Each line from the start of the entries through the line that contains "cos = jnp.cos(ang)[None, :, None, None, :]" should be output exactly, please.

▼

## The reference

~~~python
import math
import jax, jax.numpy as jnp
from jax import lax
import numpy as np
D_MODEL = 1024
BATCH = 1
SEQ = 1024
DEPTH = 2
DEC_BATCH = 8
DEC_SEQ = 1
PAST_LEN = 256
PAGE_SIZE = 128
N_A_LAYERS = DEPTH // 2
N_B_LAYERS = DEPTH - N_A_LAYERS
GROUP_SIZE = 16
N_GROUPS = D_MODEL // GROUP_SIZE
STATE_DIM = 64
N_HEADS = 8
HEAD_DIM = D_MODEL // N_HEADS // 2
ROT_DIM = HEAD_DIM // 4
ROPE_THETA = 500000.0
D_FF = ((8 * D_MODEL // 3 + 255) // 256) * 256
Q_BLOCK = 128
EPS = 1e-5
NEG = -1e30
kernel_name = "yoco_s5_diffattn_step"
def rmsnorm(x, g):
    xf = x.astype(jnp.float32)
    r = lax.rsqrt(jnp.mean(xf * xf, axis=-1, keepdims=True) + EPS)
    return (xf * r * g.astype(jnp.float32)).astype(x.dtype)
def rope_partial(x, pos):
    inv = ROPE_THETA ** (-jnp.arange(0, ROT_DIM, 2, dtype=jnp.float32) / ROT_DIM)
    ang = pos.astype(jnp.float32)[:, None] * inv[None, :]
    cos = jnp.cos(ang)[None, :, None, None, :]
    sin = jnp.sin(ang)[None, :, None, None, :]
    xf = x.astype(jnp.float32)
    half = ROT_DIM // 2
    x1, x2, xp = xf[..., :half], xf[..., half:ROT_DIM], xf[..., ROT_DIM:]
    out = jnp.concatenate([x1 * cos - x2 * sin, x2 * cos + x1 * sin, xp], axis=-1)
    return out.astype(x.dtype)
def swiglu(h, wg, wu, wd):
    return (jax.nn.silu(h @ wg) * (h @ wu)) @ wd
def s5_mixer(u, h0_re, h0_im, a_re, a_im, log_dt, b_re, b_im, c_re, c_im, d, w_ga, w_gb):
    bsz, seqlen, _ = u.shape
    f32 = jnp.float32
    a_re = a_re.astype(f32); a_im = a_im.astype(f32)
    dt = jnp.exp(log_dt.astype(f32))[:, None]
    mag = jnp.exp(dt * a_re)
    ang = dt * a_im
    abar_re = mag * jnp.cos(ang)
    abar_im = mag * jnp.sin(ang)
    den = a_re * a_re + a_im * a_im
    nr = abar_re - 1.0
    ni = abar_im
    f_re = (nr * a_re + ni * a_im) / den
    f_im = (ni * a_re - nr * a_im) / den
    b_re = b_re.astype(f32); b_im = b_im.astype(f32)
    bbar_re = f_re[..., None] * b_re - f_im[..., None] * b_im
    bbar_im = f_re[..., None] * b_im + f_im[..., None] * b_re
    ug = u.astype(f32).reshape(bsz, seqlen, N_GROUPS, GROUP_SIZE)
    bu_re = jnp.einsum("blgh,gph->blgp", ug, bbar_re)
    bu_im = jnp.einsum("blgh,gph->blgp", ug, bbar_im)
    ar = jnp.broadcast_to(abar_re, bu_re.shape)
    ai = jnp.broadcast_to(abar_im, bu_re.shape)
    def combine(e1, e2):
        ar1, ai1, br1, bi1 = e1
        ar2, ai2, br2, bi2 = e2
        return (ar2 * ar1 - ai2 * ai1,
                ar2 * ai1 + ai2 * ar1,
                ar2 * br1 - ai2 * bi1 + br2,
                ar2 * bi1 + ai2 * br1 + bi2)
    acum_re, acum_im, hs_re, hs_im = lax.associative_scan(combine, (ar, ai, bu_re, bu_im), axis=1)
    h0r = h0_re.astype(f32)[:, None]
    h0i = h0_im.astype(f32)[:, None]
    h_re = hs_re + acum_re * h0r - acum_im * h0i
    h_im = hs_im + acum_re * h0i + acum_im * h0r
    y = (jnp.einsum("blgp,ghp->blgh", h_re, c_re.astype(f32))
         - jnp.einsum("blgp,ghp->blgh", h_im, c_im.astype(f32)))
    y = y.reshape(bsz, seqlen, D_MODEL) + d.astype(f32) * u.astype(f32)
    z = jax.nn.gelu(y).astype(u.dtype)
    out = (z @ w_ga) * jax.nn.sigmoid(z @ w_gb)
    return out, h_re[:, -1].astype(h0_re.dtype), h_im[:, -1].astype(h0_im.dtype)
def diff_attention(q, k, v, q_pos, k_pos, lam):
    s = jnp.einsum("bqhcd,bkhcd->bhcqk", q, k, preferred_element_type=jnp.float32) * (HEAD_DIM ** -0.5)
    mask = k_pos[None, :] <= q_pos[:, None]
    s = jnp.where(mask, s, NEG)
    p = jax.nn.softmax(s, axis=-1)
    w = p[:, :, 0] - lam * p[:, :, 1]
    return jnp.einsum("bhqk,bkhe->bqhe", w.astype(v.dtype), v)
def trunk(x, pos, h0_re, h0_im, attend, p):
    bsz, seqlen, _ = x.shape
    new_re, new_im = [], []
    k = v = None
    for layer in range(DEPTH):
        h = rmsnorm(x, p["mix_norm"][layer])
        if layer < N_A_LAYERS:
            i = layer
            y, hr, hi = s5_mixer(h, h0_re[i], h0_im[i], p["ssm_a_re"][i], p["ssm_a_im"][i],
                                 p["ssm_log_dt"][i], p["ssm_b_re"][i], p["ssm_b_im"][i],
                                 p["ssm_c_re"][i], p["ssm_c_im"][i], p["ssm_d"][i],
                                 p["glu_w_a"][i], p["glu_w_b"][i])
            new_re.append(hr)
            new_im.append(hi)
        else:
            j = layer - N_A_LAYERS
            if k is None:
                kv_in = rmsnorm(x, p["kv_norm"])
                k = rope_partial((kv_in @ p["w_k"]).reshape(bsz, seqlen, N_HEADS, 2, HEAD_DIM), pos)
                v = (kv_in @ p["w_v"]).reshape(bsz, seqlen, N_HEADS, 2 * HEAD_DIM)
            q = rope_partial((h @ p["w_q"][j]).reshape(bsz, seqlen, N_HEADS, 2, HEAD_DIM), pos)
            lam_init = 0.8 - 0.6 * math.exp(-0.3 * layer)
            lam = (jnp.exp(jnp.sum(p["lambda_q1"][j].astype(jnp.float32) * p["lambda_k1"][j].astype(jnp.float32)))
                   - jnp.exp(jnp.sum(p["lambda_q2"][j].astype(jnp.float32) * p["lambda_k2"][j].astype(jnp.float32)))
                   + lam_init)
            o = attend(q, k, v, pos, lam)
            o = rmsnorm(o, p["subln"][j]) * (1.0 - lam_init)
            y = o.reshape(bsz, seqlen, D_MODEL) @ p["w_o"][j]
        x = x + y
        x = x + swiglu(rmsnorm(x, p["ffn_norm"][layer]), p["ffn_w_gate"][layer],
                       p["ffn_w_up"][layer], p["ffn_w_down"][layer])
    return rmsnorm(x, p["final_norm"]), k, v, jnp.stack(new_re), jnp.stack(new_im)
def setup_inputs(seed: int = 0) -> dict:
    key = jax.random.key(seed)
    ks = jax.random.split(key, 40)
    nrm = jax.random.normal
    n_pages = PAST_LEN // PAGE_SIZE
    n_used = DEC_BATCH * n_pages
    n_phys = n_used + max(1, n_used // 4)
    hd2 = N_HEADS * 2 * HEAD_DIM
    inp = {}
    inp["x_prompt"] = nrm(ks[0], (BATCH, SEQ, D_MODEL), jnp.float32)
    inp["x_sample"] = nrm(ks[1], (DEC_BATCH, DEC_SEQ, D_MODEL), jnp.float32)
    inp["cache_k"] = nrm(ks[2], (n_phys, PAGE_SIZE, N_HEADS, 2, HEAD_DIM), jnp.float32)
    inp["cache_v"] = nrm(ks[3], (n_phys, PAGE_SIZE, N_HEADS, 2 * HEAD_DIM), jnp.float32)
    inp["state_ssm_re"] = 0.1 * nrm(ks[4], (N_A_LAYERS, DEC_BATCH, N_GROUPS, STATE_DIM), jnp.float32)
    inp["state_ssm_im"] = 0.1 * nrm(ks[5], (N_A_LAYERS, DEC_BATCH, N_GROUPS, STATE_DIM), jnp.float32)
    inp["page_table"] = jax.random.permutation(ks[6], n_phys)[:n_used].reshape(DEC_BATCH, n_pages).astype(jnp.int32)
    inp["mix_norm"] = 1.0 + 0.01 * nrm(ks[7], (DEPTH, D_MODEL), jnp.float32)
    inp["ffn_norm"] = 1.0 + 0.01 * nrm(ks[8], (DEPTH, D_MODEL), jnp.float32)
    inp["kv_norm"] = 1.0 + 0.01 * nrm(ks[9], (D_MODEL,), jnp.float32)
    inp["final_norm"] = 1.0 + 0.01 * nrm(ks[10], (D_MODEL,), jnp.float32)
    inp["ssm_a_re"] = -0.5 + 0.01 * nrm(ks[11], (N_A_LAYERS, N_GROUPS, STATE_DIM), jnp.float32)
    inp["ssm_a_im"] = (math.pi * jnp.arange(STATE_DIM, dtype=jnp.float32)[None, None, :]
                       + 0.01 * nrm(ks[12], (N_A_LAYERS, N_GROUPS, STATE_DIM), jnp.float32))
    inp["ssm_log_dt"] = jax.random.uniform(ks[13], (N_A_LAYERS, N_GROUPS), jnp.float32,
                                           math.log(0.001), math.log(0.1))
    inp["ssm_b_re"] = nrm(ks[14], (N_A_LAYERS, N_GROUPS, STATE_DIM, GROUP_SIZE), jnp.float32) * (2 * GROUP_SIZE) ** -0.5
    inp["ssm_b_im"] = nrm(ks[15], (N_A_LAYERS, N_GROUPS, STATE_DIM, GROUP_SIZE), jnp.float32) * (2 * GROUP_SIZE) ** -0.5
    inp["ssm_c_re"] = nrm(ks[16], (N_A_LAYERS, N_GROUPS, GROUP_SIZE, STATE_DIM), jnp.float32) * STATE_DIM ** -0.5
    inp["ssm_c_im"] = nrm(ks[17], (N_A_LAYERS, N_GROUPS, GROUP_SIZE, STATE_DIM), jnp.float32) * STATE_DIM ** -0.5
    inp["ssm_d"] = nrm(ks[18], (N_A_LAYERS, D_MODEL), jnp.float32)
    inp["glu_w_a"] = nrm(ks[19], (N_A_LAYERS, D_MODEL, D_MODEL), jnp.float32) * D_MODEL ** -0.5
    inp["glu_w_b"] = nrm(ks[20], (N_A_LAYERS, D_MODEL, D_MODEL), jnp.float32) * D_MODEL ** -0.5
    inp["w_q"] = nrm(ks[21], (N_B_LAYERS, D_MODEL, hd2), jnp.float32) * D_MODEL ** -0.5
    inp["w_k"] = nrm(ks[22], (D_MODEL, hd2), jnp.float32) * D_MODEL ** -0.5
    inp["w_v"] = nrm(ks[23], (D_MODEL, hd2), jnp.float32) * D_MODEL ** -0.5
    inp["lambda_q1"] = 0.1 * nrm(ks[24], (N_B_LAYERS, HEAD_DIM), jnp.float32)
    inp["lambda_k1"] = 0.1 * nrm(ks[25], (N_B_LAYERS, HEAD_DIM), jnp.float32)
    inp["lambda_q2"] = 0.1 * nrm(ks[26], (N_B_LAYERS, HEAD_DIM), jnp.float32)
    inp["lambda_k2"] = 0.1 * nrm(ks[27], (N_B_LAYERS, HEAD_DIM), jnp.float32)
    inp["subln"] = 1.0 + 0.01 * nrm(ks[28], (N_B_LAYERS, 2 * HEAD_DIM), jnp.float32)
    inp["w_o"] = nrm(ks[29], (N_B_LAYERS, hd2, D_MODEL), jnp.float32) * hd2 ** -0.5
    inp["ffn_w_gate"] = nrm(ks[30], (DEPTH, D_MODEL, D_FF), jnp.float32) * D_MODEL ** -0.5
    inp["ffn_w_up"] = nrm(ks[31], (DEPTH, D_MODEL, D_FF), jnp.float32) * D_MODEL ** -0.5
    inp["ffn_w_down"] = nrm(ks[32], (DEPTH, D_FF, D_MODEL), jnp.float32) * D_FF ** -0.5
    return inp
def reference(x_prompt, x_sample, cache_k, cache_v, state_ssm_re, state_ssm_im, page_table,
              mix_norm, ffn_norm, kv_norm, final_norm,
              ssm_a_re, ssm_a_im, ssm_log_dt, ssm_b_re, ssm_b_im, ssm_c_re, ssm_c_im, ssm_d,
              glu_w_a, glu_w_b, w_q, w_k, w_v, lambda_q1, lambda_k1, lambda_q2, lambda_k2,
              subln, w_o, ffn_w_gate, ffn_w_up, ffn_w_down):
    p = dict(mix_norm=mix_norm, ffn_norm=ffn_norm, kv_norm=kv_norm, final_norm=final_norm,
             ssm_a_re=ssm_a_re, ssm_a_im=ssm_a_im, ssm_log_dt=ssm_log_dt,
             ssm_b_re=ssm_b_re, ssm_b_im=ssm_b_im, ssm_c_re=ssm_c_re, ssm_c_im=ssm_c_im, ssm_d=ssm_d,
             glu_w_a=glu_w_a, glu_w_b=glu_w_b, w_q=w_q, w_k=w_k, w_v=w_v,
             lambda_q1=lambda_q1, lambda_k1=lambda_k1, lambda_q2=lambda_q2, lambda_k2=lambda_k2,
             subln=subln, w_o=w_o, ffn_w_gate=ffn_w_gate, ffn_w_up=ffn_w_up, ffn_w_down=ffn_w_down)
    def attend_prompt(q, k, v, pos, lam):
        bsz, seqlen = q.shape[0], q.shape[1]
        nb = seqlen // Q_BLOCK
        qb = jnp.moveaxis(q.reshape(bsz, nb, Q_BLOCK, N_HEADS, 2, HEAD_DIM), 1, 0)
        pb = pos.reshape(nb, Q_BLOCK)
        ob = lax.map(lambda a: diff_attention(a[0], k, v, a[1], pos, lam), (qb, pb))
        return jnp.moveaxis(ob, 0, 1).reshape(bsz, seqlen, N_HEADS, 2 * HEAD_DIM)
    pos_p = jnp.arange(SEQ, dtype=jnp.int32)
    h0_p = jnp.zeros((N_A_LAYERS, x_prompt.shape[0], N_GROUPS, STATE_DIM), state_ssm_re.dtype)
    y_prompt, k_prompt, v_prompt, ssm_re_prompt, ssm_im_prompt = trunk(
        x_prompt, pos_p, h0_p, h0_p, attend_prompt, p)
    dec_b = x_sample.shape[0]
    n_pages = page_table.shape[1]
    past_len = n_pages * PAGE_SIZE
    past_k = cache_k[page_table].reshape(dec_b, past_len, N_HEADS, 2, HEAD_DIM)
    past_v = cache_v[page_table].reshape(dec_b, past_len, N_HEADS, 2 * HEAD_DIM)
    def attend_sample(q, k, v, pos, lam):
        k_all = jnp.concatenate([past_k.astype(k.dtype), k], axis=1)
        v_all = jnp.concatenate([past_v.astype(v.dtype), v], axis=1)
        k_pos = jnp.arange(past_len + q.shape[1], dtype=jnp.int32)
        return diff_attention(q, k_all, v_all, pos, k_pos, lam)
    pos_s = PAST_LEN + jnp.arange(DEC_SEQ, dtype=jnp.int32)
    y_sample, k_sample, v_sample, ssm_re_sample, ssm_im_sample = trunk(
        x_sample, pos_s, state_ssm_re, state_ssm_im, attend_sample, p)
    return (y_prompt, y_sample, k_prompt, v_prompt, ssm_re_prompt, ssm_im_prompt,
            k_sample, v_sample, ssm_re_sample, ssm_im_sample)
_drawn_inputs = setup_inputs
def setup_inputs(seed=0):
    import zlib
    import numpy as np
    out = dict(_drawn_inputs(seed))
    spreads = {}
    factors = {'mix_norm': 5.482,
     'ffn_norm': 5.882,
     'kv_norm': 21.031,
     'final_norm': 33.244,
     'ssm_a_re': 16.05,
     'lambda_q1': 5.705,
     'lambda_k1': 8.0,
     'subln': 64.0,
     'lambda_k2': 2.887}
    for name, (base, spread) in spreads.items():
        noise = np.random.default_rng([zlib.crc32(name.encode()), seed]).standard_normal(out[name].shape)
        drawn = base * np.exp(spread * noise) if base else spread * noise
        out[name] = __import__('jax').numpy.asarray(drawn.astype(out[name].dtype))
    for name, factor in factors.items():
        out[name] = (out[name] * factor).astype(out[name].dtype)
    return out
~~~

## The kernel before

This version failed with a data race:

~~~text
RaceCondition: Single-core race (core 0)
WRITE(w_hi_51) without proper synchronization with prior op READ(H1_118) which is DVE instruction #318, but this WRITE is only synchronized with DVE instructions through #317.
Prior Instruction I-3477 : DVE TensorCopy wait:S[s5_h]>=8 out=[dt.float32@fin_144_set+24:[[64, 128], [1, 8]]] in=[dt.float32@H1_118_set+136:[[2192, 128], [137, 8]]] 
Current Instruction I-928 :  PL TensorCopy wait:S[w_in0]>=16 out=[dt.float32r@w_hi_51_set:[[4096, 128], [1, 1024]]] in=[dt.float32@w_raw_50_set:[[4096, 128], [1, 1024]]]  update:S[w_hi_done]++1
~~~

▲

- [Reply]
## The reference

~~~python
import math
import jax, jax.numpy as jnp
from jax import lax
import numpy as np
D_MODEL = 1024
BATCH = 1
SEQ = 1024
DEPTH = 2
DEC_BATCH = 8
DEC_SEQ = 1
PAST_LEN = 256
PAGE_SIZE = 128
N_A_LAYERS = DEPTH // 2
N_B_LAYERS = DEPTH - N_A_LAYERS
GROUP_SIZE = 16
N_GROUPS = D_MODEL // GROUP_SIZE
STATE_DIM = 64
N_HEADS = 8
HEAD_DIM = D_MODEL // N_HEADS // 2
ROT_DIM = HEAD_DIM // 4
ROPE_THETA = 500000.0
D_FF = ((8 * D_MODEL // 3 + 255) // 256) * 256
Q_BLOCK = 128
EPS = 1e-5
NEG = -1e30
kernel_name = "yoco_s5_diffattn_step"
def rmsnorm(x, g):
    xf = x.astype(jnp.float32)
    r = lax.rsqrt(jnp.mean(xf * xf, axis=-1, keepdims=True) + EPS)
    return (xf * r * g.astype(jnp.float32)).astype(x.dtype)
def rope_partial(x, pos):
    inv = ROPE_THETA ** (-jnp.arange(0, ROT_DIM, 2, dtype=jnp.float32) / ROT_DIM)
    ang = pos.astype(jnp.float32)[:, None] * inv[None, :]
    cos = jnp.cos(ang)[None, :, None, None, :]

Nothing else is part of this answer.